● Task directions
The answer consists solely of the listing's lines from the first through the line containing "32, 4], bufs=3)", each reproduced exactly.

● Dataset content
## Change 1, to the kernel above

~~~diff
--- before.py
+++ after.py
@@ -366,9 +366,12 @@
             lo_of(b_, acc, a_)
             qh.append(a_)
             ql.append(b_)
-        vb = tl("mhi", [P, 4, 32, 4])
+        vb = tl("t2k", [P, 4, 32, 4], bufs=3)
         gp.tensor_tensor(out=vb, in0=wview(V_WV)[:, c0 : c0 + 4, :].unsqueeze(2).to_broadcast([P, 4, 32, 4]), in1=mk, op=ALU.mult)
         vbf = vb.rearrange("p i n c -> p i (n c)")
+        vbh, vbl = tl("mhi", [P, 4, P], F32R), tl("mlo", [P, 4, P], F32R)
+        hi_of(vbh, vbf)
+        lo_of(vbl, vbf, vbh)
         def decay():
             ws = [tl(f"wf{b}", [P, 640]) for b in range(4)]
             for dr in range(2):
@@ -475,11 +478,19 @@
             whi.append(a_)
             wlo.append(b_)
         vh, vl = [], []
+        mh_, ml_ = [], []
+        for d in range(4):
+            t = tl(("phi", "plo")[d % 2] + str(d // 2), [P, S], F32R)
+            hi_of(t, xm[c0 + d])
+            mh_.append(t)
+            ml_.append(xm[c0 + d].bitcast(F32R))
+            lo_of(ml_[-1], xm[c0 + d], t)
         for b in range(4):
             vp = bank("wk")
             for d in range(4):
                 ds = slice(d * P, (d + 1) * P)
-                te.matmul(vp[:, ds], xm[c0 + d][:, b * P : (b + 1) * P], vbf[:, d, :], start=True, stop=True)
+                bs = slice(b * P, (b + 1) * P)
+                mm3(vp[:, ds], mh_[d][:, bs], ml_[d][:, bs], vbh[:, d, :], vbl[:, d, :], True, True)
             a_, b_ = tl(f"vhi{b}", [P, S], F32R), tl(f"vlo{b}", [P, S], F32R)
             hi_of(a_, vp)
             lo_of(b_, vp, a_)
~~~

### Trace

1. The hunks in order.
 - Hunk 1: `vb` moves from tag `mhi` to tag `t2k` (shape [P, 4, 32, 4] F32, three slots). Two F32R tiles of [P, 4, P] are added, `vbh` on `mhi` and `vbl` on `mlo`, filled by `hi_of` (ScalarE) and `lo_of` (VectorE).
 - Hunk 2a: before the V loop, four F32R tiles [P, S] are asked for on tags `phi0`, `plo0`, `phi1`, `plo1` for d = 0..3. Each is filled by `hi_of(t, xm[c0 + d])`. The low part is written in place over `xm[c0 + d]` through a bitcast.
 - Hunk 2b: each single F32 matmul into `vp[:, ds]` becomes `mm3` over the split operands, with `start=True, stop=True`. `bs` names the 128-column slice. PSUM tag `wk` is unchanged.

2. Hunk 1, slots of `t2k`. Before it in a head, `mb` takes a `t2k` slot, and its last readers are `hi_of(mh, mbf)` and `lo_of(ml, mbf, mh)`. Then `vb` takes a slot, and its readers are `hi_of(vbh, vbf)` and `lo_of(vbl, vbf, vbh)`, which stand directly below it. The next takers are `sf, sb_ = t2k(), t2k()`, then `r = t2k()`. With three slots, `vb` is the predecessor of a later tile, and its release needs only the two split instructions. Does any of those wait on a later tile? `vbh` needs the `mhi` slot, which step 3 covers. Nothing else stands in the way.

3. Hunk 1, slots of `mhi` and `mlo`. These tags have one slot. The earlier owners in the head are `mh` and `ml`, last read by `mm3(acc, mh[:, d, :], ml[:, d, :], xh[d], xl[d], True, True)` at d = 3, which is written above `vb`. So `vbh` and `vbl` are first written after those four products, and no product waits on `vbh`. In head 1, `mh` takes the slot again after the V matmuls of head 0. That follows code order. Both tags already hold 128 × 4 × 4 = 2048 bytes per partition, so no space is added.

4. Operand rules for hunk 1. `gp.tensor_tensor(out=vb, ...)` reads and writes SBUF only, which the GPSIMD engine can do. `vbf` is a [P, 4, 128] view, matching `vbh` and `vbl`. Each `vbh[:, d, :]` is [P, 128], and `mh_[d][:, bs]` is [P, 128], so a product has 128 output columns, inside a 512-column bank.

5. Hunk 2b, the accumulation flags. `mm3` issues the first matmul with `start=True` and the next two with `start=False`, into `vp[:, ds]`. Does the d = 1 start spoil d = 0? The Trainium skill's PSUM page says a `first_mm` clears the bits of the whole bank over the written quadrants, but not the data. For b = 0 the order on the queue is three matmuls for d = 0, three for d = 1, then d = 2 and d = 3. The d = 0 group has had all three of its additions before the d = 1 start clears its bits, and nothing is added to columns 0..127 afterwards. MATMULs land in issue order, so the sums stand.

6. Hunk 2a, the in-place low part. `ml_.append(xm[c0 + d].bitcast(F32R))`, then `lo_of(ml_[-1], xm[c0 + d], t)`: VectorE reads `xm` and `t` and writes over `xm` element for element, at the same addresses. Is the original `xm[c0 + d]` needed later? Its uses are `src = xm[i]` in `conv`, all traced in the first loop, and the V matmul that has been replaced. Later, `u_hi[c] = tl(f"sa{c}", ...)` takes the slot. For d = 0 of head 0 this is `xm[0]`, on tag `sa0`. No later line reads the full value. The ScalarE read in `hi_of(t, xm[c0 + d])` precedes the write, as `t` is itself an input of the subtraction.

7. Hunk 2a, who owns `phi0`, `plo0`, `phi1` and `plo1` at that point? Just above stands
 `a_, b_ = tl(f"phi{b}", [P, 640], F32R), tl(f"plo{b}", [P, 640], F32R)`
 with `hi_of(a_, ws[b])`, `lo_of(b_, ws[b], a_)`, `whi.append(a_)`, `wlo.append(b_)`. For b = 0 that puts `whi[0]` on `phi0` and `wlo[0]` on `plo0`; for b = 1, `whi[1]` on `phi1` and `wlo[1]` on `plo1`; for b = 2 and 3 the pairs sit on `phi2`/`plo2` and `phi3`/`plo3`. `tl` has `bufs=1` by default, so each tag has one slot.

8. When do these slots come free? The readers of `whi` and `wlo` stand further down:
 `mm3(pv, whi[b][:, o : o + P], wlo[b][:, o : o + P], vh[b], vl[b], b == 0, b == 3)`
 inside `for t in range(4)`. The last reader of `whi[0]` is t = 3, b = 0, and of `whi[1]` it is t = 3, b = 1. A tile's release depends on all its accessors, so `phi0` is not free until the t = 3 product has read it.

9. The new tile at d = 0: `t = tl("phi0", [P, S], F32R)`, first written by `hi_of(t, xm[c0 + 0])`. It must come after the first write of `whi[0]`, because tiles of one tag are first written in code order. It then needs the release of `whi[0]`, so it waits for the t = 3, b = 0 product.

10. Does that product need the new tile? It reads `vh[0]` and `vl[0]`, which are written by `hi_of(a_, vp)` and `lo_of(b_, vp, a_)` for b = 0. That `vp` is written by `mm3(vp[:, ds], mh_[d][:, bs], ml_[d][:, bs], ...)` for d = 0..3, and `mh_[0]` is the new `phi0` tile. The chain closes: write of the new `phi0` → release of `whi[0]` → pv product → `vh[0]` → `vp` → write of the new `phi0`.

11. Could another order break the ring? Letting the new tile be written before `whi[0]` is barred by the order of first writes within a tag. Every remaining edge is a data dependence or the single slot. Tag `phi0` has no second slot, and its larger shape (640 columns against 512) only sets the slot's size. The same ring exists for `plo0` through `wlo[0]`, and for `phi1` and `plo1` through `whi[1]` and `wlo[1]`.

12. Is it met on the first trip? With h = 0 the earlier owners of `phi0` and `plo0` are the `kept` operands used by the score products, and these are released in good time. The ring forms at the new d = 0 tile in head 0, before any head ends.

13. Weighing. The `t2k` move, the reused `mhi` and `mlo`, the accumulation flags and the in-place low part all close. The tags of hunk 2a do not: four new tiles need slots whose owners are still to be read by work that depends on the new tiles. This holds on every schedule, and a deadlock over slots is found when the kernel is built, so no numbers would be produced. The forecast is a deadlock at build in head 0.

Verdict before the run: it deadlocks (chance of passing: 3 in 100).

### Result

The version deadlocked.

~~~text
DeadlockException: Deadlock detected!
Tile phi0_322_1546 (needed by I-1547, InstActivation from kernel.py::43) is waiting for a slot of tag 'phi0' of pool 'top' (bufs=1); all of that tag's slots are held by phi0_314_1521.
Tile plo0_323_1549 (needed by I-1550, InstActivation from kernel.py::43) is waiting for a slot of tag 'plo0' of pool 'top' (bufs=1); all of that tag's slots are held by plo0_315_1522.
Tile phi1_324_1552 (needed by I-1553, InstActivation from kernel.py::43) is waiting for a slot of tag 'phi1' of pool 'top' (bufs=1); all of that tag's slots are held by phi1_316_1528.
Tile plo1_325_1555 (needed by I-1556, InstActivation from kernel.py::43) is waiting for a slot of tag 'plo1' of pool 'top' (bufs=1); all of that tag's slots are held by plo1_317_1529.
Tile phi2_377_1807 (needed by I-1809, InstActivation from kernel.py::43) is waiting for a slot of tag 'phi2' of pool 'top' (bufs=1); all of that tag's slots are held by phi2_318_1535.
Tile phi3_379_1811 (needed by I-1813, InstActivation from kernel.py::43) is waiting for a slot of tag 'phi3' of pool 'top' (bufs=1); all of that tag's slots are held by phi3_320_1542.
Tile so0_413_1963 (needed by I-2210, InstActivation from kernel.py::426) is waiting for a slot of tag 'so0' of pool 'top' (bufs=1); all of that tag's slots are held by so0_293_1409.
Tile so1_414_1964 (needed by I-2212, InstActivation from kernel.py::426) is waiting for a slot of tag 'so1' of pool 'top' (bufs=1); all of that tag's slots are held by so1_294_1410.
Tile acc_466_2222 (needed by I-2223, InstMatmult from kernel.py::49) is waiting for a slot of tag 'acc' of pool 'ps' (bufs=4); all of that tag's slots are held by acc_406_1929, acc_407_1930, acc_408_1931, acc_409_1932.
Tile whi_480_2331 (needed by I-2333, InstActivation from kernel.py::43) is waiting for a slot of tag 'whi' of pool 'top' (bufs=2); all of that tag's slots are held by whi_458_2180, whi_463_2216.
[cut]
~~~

● Response
## Change 1, to the kernel above

~~~diff
--- before.py
+++ after.py
@@ -366,9 +366,12 @@
             lo_of(b_, acc, a_)
             qh.append(a_)
             ql.append(b_)
-        vb = tl("mhi", [P, 4, 32, 4])
+        vb = tl("t2k", [P, 4, 32, 4], bufs=3)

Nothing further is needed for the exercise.